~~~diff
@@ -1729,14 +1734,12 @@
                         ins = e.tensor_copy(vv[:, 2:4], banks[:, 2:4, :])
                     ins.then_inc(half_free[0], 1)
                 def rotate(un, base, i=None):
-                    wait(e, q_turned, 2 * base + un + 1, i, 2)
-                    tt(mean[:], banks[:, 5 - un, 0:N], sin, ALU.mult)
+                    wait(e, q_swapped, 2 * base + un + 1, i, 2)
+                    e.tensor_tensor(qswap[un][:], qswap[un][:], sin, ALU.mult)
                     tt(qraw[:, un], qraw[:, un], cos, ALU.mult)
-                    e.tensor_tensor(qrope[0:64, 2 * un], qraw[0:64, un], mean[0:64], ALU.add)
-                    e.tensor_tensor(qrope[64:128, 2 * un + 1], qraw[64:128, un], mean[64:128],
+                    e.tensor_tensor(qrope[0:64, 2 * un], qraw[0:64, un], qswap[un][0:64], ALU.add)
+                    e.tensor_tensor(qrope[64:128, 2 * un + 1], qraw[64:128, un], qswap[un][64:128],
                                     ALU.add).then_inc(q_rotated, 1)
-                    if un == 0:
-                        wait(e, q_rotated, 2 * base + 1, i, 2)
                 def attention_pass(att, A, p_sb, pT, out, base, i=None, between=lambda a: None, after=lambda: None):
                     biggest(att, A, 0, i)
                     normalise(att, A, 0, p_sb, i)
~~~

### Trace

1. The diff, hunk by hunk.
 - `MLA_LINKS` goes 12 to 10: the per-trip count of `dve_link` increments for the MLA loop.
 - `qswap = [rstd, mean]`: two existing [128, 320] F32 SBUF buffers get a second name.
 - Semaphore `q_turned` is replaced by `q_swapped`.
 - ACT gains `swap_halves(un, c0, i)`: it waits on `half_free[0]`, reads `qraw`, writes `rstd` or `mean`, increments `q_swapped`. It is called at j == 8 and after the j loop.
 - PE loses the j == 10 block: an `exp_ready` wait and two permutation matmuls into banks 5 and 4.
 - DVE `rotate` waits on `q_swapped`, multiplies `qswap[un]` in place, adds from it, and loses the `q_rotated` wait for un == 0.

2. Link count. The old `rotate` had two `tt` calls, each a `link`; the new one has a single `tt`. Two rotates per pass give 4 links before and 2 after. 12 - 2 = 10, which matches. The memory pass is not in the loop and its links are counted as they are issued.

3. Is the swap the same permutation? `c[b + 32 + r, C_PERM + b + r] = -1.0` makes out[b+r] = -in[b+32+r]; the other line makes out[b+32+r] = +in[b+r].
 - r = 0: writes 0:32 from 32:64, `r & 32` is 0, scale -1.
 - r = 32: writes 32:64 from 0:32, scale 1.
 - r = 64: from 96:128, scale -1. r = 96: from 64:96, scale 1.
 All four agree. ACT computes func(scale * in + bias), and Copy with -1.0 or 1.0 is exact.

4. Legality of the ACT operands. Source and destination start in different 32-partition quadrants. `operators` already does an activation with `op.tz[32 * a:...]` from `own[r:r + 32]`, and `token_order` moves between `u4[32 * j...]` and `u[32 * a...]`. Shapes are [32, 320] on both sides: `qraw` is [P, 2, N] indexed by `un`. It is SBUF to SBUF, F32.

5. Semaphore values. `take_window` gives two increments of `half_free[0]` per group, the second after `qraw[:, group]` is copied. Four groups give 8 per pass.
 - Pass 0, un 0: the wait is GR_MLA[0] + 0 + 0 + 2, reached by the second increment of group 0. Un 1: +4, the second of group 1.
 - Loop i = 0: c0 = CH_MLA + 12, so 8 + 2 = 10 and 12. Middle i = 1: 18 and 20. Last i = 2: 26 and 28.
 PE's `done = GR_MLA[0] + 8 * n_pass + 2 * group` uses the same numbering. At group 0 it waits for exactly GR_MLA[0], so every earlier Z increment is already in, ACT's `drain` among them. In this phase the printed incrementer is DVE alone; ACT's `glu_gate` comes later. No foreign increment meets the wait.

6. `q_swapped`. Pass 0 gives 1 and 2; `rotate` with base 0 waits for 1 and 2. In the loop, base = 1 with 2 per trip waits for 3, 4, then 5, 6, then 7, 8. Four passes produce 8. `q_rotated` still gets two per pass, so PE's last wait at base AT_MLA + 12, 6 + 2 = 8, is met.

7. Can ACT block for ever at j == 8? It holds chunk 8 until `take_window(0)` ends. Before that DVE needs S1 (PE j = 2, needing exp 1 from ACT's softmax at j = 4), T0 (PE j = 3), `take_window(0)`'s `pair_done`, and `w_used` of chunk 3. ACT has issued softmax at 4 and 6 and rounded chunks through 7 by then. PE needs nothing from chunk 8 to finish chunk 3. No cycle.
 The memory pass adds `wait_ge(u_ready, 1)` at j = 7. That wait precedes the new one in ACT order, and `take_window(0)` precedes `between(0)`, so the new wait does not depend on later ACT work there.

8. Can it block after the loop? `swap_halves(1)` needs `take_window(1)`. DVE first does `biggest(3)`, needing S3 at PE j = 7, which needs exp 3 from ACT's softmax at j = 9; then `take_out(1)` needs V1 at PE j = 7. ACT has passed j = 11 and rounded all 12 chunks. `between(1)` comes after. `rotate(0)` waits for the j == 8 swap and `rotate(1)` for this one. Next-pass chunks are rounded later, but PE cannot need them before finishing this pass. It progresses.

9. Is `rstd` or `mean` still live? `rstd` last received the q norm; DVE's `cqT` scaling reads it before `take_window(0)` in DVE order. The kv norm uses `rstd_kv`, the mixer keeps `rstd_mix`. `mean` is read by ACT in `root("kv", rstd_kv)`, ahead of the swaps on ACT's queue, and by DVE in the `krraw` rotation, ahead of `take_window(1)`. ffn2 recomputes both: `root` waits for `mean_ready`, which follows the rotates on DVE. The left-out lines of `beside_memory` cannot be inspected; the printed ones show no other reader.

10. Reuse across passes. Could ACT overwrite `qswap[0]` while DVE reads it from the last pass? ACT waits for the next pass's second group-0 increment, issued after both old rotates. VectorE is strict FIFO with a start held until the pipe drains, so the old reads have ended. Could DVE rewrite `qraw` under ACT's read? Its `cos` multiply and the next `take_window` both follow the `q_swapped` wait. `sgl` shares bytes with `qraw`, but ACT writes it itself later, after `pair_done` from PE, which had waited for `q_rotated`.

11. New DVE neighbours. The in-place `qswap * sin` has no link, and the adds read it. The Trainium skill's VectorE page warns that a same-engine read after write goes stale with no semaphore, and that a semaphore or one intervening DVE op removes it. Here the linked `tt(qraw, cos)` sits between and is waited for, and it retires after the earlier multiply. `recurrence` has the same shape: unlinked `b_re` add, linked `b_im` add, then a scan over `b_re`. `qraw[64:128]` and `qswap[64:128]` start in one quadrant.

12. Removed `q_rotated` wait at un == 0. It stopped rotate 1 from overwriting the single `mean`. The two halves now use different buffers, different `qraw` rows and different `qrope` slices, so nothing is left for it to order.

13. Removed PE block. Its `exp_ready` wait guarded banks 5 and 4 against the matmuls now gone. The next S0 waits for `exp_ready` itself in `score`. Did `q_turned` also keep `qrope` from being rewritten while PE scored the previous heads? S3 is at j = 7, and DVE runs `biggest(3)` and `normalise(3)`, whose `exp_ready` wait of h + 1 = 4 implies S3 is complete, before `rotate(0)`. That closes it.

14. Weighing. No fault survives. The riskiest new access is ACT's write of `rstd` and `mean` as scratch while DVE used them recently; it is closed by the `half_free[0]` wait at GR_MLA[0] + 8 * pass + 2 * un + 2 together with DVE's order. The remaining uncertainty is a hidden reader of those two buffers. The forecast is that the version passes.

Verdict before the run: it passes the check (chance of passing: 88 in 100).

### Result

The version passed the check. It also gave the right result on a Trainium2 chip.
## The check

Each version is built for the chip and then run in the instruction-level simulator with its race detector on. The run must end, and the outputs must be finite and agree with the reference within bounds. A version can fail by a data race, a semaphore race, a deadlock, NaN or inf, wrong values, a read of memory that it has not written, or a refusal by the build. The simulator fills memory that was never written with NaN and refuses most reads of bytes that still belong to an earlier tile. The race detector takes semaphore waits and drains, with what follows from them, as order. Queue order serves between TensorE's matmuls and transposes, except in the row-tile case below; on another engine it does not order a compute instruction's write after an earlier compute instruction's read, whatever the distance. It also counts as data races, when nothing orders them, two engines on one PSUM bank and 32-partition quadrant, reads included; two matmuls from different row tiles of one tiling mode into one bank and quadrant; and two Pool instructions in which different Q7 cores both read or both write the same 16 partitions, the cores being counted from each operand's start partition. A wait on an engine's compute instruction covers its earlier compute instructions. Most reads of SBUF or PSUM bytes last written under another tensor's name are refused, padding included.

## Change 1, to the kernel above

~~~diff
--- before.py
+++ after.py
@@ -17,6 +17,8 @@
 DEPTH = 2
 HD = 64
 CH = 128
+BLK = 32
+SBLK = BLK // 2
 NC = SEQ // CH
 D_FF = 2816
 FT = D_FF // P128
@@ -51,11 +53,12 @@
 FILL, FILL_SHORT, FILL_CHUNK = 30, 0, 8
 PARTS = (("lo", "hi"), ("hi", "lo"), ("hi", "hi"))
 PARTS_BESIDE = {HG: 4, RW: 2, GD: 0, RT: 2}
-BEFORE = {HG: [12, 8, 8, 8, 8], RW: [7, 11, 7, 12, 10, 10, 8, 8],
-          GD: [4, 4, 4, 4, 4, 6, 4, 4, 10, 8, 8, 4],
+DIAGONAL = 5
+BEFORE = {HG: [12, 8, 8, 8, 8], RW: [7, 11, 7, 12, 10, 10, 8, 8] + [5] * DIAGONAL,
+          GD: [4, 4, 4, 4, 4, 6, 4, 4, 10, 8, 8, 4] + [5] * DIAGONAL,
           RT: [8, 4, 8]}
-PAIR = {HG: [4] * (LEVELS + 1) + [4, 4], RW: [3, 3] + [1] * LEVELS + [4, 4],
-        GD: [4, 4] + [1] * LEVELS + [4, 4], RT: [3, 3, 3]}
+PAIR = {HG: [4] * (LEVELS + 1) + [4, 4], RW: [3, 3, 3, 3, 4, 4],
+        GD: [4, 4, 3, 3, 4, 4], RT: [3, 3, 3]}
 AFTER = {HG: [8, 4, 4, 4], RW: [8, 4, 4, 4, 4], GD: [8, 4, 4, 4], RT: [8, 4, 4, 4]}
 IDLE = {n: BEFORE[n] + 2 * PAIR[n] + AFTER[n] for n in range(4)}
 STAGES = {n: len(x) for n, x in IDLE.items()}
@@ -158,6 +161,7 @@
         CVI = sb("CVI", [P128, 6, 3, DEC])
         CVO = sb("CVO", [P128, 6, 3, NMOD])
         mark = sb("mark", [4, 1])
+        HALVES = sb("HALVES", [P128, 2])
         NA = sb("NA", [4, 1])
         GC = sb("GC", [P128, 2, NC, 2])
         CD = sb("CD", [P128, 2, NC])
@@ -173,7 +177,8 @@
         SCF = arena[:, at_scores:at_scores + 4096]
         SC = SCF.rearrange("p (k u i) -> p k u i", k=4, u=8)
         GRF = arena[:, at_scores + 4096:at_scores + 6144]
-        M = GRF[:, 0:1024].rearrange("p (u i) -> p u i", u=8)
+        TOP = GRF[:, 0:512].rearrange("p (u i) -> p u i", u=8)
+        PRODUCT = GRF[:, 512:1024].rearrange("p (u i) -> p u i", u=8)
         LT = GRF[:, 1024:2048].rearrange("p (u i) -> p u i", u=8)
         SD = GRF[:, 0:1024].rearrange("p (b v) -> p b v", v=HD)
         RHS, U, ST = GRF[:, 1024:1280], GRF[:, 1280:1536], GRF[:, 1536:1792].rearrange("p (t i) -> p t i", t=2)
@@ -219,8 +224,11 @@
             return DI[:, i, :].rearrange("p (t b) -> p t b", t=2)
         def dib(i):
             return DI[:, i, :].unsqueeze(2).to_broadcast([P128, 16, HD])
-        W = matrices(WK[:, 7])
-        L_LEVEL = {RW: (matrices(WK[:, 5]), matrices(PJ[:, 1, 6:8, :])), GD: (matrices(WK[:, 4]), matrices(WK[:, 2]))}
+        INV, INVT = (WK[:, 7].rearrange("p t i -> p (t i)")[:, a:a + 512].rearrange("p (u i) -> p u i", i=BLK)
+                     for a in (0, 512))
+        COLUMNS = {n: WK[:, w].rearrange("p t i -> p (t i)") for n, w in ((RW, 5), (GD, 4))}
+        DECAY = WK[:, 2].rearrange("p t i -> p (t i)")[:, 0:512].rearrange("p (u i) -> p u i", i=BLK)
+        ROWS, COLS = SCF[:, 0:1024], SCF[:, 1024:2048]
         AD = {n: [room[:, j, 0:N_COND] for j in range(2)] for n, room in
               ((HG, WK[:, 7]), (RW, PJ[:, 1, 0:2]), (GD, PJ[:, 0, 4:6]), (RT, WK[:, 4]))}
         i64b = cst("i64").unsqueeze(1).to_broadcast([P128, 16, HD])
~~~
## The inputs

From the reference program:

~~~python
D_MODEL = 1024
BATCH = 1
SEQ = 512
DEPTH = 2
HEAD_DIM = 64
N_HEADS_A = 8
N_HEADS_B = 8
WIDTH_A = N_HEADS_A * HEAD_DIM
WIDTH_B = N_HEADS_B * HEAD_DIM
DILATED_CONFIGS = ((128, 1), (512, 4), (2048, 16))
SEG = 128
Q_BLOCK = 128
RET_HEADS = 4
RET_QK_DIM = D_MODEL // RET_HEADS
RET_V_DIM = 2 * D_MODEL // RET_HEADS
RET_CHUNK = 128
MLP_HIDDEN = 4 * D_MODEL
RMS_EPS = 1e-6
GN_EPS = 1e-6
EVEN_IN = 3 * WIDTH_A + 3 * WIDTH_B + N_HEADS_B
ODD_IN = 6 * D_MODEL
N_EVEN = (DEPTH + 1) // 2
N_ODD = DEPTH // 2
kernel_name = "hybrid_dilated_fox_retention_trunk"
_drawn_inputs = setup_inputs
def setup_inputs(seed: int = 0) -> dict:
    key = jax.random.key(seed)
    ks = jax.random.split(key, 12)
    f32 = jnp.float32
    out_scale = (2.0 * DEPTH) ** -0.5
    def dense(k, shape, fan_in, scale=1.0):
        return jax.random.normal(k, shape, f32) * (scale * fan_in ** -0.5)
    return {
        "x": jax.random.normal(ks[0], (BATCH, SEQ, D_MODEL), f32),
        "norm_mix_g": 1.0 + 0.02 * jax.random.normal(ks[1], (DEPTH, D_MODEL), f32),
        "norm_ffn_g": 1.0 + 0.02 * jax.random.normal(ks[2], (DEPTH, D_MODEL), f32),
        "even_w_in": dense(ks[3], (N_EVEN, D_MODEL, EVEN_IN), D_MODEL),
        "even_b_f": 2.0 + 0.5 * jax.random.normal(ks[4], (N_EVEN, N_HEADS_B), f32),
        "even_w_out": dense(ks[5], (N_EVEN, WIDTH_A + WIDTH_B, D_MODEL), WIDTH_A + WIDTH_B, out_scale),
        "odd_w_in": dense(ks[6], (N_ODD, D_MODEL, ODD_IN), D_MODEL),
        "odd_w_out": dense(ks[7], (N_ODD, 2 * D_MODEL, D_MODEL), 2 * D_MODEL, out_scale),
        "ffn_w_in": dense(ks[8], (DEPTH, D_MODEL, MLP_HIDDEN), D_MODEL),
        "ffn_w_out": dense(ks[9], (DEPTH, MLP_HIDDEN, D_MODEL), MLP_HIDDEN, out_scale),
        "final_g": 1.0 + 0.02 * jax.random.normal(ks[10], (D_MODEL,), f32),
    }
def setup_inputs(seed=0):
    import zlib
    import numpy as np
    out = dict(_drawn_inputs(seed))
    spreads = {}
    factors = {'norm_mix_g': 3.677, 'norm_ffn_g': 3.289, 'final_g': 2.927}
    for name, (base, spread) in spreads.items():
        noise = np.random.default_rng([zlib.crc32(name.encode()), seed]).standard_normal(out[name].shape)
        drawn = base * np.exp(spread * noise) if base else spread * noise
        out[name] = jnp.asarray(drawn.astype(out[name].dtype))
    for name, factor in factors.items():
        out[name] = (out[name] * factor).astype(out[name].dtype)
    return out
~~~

_WORK ORDER:_ Report how many lines of the listing above include the word "permutation". Say nothing but the number.

_RESPONSE:_ 2